▶ WHAT YOU NEED TO DO
Where in the data below does the word "bass" appear? Copy every line that has it.

Data items:
───

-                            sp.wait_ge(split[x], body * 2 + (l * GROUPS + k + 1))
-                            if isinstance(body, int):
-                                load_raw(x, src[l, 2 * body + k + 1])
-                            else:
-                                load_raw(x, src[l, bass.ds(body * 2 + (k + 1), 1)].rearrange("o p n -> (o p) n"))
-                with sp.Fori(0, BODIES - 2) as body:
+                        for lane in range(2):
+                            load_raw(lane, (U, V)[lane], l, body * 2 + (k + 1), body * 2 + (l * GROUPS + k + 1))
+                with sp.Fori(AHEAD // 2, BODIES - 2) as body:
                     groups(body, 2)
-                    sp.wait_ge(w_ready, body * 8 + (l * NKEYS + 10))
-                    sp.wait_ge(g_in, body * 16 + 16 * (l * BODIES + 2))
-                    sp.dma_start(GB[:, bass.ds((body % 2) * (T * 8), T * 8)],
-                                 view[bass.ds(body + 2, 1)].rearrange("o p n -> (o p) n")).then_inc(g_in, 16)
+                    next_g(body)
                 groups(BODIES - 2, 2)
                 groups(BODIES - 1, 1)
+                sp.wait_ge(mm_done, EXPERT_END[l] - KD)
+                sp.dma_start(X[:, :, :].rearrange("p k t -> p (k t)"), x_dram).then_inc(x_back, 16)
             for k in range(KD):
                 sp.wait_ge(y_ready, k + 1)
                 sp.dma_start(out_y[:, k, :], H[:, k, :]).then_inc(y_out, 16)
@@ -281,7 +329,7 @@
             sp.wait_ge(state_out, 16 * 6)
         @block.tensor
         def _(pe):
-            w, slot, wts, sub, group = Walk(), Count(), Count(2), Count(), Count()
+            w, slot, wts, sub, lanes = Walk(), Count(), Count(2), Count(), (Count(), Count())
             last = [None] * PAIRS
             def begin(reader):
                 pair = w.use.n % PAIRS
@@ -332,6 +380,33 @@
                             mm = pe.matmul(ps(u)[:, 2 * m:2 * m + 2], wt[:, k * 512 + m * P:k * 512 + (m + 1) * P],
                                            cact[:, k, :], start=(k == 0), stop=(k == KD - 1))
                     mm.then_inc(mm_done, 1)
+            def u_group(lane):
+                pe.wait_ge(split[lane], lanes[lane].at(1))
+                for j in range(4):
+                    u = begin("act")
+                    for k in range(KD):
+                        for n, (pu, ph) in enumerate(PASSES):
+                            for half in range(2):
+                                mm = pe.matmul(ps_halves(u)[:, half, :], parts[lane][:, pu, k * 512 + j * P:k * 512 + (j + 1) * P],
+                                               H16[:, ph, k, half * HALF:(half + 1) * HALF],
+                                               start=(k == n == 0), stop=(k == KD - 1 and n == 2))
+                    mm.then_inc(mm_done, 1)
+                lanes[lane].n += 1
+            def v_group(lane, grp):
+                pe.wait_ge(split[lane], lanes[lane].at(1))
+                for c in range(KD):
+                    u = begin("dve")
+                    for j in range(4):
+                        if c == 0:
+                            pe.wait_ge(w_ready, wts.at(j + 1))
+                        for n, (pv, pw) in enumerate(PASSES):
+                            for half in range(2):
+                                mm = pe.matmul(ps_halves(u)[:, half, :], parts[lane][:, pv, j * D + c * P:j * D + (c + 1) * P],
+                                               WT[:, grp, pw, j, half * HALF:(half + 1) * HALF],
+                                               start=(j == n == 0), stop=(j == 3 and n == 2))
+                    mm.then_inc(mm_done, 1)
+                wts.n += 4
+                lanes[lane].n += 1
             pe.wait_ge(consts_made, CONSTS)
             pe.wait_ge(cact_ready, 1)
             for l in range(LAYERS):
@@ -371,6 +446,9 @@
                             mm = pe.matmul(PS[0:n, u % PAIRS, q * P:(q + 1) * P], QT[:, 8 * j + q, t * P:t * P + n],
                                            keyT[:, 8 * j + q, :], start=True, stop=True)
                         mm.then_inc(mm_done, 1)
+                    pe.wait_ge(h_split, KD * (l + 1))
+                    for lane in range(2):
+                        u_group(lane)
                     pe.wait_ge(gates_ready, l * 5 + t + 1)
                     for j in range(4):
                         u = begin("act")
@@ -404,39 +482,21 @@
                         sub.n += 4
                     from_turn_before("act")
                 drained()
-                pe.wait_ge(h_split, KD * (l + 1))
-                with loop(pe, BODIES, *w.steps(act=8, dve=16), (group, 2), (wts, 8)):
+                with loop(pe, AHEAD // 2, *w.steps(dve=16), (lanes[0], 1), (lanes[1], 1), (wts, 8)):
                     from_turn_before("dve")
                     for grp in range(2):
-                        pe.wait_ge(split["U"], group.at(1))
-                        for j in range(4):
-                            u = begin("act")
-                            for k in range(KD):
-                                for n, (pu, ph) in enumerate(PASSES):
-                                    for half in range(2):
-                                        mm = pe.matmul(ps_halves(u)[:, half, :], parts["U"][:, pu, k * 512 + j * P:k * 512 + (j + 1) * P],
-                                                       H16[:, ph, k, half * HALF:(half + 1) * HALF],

───

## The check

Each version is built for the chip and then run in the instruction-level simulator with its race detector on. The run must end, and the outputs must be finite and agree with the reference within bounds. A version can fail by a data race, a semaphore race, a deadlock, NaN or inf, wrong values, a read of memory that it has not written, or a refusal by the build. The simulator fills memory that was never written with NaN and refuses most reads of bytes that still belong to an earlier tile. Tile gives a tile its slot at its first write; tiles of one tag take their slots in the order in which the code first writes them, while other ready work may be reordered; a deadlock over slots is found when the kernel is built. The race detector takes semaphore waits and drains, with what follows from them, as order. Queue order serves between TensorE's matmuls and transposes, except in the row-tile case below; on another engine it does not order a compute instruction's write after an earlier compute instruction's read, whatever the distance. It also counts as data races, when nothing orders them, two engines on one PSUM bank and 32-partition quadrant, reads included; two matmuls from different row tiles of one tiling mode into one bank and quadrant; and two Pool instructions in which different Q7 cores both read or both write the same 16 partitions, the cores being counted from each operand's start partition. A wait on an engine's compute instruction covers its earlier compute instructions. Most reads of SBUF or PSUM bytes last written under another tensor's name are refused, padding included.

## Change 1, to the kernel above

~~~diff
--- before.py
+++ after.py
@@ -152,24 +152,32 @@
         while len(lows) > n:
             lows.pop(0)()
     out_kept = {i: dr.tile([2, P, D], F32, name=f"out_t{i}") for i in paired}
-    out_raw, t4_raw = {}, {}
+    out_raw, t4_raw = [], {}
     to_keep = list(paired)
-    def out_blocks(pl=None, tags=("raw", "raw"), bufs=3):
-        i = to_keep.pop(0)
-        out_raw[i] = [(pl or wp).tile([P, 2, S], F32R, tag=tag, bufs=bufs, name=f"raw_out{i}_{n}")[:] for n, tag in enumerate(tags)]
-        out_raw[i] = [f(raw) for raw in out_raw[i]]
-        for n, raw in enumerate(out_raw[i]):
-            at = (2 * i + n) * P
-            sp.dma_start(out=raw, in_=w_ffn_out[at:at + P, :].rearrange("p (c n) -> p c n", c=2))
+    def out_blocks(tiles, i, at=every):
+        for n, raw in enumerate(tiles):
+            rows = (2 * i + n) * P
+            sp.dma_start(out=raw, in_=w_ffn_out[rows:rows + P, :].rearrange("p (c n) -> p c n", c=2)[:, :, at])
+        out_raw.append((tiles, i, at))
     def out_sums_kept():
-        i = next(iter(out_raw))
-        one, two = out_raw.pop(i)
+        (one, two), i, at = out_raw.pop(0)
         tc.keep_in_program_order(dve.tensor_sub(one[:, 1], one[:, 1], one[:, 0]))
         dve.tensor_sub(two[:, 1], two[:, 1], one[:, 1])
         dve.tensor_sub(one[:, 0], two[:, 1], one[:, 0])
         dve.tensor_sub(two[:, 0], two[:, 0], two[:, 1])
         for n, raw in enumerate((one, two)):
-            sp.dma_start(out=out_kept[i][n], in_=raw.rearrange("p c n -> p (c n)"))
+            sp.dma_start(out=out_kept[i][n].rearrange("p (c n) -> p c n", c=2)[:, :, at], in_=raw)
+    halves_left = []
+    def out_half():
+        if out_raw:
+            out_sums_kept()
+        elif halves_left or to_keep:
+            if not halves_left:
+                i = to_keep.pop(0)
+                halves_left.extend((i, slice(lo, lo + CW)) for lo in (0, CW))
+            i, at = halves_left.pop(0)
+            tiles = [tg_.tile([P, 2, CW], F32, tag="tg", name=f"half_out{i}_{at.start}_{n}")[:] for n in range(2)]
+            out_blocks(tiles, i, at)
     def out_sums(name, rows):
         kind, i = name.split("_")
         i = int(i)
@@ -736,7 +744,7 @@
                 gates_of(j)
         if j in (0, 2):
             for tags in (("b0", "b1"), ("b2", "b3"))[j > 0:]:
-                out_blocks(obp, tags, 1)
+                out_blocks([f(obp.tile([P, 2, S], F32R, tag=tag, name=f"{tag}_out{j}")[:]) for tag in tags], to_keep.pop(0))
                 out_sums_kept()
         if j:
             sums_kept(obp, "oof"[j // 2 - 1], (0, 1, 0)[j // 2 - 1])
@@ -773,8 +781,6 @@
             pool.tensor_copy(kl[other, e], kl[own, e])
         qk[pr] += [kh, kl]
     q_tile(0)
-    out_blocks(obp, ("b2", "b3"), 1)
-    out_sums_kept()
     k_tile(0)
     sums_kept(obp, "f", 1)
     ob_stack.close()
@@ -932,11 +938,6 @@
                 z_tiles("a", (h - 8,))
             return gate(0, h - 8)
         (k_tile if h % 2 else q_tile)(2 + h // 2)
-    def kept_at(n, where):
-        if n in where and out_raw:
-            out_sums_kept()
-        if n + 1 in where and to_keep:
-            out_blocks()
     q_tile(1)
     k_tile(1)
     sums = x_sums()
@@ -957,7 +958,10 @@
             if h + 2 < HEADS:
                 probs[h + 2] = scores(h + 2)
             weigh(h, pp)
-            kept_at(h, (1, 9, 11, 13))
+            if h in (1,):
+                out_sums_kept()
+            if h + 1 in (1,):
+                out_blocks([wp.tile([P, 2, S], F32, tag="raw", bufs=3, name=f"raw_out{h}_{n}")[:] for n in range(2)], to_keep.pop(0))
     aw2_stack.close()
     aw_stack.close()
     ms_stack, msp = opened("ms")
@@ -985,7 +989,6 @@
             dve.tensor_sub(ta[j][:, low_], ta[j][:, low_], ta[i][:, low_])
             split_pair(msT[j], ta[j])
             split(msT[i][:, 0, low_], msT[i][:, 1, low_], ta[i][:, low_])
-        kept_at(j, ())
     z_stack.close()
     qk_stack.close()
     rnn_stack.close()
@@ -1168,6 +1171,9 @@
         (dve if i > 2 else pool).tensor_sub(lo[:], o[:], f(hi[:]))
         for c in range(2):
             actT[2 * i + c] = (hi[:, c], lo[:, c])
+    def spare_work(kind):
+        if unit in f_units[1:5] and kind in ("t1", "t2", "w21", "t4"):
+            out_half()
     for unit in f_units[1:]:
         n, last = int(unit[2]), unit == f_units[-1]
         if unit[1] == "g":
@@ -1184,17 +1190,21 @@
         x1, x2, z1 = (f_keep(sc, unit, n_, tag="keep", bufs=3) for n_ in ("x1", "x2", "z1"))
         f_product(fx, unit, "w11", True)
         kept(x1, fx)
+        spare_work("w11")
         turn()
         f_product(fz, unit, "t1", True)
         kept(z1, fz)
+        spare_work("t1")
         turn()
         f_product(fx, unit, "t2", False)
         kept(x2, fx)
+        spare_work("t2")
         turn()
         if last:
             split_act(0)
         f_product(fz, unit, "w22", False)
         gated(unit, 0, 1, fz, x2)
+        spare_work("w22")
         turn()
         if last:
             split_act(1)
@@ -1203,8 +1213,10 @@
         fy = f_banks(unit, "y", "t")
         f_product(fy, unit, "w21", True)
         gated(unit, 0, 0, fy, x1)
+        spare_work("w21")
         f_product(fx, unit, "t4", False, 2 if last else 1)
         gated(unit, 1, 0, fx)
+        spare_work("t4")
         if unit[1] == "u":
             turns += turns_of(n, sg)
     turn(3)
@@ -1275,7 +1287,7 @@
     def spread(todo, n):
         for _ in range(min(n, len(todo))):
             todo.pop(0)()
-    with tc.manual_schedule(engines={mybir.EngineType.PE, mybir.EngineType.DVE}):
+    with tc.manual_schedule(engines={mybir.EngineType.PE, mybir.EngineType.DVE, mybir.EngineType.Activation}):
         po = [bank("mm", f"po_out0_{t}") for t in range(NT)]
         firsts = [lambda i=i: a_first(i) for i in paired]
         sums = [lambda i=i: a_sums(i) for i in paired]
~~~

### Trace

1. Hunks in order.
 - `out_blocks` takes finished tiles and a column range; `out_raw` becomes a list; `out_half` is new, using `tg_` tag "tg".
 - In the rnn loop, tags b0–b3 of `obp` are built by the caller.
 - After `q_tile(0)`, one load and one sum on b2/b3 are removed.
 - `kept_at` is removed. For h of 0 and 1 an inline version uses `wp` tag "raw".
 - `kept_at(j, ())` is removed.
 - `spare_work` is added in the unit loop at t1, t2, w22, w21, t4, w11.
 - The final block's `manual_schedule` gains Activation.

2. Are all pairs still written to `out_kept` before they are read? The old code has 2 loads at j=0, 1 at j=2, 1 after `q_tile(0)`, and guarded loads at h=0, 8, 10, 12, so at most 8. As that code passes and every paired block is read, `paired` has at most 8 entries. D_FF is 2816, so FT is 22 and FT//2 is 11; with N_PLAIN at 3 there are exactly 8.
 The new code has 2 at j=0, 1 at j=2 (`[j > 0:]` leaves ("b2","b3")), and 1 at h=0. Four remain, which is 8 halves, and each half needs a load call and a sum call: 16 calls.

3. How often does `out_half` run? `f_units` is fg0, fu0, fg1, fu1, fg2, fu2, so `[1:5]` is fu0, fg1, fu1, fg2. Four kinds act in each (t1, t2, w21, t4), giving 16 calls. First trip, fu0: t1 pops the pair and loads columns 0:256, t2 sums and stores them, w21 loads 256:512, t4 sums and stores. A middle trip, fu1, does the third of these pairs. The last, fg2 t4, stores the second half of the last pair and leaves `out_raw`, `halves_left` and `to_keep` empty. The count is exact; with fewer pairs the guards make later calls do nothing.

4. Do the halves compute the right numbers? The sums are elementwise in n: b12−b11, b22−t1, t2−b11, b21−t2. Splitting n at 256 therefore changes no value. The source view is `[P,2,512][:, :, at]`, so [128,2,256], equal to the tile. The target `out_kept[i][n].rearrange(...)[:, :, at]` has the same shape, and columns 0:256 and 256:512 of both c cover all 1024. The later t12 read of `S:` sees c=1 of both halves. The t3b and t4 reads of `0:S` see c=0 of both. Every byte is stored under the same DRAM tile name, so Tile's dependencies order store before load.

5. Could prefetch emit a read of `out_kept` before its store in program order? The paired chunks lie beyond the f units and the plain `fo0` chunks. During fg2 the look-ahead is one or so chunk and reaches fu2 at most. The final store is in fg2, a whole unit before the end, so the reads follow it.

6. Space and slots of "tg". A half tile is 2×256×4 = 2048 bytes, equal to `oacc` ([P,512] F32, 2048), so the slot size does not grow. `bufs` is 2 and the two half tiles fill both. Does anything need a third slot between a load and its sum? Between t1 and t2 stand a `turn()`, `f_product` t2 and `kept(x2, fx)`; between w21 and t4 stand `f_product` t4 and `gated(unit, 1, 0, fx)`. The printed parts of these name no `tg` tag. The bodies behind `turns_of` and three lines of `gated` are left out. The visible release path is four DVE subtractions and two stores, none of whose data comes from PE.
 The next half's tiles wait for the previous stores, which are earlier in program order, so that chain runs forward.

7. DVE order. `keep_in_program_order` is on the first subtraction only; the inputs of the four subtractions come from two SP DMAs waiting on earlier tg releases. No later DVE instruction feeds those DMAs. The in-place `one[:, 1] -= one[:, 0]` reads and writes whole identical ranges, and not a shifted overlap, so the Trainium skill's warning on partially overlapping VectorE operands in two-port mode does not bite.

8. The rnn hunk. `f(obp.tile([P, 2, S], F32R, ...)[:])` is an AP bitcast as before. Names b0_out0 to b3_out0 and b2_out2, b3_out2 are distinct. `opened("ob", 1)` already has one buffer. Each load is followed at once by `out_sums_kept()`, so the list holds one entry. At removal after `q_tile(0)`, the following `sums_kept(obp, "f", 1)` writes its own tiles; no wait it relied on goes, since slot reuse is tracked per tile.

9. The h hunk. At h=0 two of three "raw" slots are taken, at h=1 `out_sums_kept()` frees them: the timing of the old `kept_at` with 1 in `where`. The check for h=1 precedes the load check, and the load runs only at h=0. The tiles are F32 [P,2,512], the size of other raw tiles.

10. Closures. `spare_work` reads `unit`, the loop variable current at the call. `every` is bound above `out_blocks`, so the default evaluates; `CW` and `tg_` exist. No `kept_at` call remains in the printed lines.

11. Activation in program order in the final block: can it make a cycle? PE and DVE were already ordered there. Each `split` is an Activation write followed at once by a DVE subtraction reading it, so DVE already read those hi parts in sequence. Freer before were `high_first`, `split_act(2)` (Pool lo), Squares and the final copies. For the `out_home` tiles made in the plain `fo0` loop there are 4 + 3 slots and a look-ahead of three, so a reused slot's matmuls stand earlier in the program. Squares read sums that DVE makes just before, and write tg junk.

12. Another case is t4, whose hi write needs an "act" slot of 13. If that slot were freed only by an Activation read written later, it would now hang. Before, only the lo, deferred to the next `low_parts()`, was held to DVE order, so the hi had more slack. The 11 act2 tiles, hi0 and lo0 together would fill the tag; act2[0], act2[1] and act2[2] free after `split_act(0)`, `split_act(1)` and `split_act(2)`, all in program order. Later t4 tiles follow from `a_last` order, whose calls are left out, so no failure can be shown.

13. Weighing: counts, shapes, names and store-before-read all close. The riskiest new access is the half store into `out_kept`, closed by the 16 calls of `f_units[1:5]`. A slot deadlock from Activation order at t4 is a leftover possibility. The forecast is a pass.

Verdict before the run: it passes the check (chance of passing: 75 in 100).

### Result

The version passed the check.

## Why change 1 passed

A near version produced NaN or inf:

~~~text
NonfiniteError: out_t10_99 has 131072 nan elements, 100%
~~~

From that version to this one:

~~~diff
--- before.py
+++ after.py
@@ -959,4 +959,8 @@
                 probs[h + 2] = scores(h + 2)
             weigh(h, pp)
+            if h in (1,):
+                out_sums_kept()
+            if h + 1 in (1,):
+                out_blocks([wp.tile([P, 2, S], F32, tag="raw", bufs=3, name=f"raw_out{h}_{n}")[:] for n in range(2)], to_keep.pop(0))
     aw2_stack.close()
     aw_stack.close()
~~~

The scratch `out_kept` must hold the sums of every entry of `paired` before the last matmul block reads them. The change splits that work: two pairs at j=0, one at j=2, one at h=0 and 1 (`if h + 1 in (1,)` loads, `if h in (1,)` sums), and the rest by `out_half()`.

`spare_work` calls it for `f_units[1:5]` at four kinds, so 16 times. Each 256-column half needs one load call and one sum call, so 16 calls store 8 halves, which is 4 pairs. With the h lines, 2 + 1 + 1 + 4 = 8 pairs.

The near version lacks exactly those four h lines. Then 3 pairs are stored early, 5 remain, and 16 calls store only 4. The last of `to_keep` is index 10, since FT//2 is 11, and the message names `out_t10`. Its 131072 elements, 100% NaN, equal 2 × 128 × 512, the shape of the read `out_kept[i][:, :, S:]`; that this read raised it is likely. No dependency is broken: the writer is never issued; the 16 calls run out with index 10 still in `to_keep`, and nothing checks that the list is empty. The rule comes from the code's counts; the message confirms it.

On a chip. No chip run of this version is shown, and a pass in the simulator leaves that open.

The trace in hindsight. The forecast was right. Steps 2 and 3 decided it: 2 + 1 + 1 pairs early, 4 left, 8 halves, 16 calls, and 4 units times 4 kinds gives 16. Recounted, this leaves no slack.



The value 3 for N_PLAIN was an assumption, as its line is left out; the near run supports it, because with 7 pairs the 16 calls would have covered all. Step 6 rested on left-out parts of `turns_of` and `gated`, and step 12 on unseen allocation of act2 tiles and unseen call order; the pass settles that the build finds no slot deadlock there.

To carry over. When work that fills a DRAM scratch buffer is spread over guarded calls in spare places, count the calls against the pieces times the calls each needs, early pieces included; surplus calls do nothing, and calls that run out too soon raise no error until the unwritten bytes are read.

───

▶ ANSWER FOR THE TASK
-                                load_raw(x, src[l, bass.ds(body * 2 + (k + 1), 1)].rearrange("o p n -> (o p) n"))
-                    sp.dma_start(GB[:, bass.ds((body % 2) * (T * 8), T * 8)],
-                                 view[bass.ds(body + 2, 1)].rearrange("o p n -> (o p) n")).then_inc(g_in, 16)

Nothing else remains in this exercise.